**Task:** Check each line of the material. Copy those containing "LDWEIGHTS".

**Dataset:**
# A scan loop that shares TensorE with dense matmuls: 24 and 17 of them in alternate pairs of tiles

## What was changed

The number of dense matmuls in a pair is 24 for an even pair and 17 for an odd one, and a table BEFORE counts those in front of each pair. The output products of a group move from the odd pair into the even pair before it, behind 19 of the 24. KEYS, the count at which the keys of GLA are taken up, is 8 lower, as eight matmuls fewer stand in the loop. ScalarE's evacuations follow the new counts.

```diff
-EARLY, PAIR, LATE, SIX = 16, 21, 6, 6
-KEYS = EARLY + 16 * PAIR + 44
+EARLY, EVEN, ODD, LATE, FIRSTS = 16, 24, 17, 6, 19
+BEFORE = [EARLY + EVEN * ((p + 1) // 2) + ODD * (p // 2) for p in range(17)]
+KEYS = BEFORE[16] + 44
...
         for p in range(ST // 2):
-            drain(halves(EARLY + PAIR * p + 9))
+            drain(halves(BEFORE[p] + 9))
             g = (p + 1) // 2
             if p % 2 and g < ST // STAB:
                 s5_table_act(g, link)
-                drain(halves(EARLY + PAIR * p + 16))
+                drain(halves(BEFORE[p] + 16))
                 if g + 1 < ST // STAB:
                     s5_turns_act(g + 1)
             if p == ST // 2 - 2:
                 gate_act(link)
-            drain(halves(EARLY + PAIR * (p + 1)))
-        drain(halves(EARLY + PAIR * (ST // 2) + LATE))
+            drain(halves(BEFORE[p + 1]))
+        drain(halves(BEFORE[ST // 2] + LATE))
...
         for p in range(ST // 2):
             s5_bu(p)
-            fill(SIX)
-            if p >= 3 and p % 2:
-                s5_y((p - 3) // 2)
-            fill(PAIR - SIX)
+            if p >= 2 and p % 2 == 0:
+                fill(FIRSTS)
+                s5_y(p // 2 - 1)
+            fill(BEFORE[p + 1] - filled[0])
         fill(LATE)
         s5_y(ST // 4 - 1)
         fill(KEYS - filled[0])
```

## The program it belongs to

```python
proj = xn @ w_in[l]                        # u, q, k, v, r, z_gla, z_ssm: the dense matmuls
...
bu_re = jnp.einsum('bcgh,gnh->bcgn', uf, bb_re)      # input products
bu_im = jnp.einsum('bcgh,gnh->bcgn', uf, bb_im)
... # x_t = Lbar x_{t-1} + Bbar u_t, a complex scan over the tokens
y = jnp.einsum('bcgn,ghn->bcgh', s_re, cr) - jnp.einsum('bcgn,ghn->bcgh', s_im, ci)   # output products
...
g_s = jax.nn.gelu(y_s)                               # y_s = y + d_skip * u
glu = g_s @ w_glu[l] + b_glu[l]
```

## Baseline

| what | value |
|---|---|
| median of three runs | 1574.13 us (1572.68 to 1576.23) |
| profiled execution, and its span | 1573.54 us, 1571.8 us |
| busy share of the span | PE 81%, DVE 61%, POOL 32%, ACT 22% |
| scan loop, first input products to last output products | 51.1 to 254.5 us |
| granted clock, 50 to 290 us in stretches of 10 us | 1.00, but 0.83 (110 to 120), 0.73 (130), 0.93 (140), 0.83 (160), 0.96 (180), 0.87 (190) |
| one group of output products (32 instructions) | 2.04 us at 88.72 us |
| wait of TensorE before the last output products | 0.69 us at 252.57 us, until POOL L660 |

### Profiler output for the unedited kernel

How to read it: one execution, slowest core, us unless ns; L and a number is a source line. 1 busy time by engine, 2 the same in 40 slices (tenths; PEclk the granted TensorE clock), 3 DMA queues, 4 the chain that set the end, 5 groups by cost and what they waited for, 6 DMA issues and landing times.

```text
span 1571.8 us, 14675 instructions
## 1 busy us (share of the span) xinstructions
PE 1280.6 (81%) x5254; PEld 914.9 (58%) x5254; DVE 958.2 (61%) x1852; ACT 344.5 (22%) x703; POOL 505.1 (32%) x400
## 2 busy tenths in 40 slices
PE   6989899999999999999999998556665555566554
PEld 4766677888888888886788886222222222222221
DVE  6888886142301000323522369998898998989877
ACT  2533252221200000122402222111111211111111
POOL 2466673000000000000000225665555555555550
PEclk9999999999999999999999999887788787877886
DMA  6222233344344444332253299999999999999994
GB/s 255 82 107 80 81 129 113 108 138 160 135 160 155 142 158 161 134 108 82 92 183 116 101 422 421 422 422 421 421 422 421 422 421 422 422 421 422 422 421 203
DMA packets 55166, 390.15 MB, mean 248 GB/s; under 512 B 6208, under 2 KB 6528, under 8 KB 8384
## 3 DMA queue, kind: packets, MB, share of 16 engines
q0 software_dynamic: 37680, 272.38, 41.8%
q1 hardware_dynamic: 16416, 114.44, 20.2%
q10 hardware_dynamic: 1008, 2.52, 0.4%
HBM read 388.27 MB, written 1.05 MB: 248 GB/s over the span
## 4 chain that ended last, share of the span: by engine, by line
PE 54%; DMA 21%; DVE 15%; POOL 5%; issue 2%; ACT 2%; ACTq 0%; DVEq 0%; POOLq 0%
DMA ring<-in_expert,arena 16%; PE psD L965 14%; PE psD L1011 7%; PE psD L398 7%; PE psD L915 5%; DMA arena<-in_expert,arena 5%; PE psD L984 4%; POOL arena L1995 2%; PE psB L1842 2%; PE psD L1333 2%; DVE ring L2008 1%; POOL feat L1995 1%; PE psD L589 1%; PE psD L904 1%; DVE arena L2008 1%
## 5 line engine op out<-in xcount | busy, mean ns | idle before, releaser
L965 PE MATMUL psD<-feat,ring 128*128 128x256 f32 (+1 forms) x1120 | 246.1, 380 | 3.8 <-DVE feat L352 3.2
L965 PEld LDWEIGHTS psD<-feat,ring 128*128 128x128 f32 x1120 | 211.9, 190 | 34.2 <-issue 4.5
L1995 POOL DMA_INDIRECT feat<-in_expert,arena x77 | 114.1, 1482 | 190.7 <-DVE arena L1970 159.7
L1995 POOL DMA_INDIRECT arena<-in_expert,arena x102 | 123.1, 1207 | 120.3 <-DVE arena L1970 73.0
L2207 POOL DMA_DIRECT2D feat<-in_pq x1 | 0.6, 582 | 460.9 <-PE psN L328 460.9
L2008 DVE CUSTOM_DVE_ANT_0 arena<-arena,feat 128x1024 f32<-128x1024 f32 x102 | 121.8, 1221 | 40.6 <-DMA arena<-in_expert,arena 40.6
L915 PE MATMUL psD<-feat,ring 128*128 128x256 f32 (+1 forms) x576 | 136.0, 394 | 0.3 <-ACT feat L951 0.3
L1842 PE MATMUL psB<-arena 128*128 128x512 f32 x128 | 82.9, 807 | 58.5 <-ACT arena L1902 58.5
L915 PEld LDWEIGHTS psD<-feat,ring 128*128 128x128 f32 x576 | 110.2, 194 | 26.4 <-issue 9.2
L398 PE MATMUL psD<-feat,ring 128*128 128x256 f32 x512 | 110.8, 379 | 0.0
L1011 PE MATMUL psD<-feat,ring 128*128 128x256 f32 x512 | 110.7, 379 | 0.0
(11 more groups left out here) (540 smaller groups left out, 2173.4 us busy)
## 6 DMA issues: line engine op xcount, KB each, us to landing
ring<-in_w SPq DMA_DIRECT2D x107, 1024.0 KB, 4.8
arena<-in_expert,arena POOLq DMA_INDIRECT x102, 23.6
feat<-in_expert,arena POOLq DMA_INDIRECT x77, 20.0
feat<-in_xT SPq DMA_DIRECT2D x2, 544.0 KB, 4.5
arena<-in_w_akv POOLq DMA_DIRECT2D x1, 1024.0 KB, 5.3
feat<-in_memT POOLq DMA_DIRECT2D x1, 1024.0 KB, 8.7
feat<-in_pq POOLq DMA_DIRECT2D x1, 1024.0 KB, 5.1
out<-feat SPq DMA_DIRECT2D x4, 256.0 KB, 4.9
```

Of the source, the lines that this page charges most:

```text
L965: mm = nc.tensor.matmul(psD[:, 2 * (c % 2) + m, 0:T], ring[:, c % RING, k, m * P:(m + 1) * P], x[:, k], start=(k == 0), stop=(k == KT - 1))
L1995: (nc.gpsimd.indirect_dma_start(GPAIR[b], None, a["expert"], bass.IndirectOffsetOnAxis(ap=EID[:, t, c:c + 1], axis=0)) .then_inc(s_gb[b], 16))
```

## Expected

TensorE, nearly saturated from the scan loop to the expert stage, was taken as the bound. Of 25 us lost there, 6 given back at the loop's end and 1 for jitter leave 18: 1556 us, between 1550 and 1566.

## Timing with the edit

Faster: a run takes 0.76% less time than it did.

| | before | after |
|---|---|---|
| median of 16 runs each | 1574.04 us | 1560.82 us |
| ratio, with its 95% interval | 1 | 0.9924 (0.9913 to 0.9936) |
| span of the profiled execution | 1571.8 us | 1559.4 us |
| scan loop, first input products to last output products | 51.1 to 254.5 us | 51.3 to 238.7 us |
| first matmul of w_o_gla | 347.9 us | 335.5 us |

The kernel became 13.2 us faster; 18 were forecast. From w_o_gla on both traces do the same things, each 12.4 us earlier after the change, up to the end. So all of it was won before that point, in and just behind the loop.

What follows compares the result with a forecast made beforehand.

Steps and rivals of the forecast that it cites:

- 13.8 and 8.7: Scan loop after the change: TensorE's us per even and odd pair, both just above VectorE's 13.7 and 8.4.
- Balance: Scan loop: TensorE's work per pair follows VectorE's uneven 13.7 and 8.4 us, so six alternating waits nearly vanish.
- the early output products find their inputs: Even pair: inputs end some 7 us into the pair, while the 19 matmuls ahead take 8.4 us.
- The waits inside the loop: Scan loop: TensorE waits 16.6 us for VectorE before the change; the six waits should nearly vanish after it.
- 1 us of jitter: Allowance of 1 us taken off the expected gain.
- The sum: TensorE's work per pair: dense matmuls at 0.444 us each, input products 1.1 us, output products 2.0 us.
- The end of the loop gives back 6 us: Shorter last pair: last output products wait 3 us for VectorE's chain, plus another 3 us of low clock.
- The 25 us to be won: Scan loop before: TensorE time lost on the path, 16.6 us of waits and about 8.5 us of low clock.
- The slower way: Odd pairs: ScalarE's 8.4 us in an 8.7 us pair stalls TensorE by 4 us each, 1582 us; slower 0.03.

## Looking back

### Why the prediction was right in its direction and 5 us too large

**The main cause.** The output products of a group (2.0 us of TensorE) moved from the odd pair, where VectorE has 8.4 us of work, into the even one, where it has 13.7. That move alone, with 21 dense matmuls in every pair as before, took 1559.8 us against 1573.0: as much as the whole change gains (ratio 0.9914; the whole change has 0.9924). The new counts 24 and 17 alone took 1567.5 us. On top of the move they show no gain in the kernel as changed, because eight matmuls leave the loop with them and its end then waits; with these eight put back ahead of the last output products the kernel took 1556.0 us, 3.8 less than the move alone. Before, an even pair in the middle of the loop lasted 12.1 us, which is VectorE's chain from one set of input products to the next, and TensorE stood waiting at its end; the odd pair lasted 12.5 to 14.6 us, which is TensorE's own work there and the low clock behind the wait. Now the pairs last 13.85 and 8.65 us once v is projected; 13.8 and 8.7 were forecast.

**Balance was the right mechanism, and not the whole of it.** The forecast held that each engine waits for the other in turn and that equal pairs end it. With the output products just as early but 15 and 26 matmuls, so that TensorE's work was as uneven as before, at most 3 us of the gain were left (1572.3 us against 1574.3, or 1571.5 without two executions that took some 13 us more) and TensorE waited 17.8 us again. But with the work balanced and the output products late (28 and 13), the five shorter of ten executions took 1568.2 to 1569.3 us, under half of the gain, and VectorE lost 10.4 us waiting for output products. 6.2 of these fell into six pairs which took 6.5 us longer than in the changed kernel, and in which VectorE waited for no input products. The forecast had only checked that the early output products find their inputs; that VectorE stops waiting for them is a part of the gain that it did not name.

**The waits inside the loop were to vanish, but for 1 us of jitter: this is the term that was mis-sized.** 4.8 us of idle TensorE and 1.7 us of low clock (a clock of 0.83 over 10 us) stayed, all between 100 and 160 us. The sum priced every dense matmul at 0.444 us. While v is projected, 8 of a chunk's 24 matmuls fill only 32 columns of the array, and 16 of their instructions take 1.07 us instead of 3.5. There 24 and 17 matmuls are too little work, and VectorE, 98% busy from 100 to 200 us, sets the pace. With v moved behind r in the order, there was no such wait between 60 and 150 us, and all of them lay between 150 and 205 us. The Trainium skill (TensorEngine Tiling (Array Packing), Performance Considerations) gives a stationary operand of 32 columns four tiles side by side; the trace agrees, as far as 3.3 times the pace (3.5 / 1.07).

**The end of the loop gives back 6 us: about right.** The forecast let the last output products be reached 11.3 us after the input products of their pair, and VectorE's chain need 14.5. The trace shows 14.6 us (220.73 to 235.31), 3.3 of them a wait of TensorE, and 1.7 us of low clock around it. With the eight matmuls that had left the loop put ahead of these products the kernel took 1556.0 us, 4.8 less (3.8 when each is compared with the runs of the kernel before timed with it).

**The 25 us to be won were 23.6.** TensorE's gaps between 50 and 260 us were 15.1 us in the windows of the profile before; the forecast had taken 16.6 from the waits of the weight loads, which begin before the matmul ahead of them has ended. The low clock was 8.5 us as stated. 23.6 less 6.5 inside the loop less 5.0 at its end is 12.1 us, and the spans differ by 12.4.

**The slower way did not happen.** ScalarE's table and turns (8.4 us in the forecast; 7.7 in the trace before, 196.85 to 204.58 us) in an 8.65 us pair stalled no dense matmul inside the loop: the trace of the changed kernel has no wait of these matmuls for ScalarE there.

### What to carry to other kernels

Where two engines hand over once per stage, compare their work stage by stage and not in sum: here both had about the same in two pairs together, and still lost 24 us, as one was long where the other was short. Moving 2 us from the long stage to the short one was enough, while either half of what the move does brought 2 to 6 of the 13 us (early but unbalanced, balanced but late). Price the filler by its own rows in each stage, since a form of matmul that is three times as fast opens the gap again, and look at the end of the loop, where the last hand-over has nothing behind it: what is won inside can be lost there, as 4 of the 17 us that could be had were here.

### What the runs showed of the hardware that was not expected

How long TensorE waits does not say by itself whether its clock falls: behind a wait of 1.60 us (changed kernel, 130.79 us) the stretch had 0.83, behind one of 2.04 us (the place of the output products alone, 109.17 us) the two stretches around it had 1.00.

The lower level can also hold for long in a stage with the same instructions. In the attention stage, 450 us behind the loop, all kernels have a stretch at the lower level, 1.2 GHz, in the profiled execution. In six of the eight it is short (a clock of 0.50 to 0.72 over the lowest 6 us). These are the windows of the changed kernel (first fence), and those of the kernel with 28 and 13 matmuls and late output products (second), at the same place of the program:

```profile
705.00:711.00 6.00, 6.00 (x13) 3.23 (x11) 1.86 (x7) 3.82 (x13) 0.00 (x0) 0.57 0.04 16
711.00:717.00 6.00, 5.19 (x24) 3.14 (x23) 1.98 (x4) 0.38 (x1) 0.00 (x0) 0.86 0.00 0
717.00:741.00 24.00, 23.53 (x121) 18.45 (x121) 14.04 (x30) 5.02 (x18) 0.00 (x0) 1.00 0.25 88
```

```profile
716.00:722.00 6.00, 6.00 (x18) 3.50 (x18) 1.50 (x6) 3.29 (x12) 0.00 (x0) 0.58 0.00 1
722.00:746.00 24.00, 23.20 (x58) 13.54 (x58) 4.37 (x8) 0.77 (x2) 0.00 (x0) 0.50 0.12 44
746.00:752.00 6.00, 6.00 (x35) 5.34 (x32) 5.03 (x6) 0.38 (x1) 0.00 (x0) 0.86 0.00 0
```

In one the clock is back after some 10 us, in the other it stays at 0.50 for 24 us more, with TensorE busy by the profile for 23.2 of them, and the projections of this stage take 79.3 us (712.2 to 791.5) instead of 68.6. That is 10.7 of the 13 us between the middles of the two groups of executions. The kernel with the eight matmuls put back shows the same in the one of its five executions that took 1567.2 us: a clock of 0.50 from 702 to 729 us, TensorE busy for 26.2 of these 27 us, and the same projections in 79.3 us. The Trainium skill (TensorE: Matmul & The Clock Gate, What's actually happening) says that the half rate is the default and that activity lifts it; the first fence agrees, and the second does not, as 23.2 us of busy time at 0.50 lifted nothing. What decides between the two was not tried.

**Response:**
L965 PEld LDWEIGHTS psD<-feat,ring 128*128 128x128 f32 x1120 | 211.9, 190 | 34.2 <-issue 4.5
L915 PEld LDWEIGHTS psD<-feat,ring 128*128 128x128 f32 x576 | 110.2, 194 | 26.4 <-issue 9.2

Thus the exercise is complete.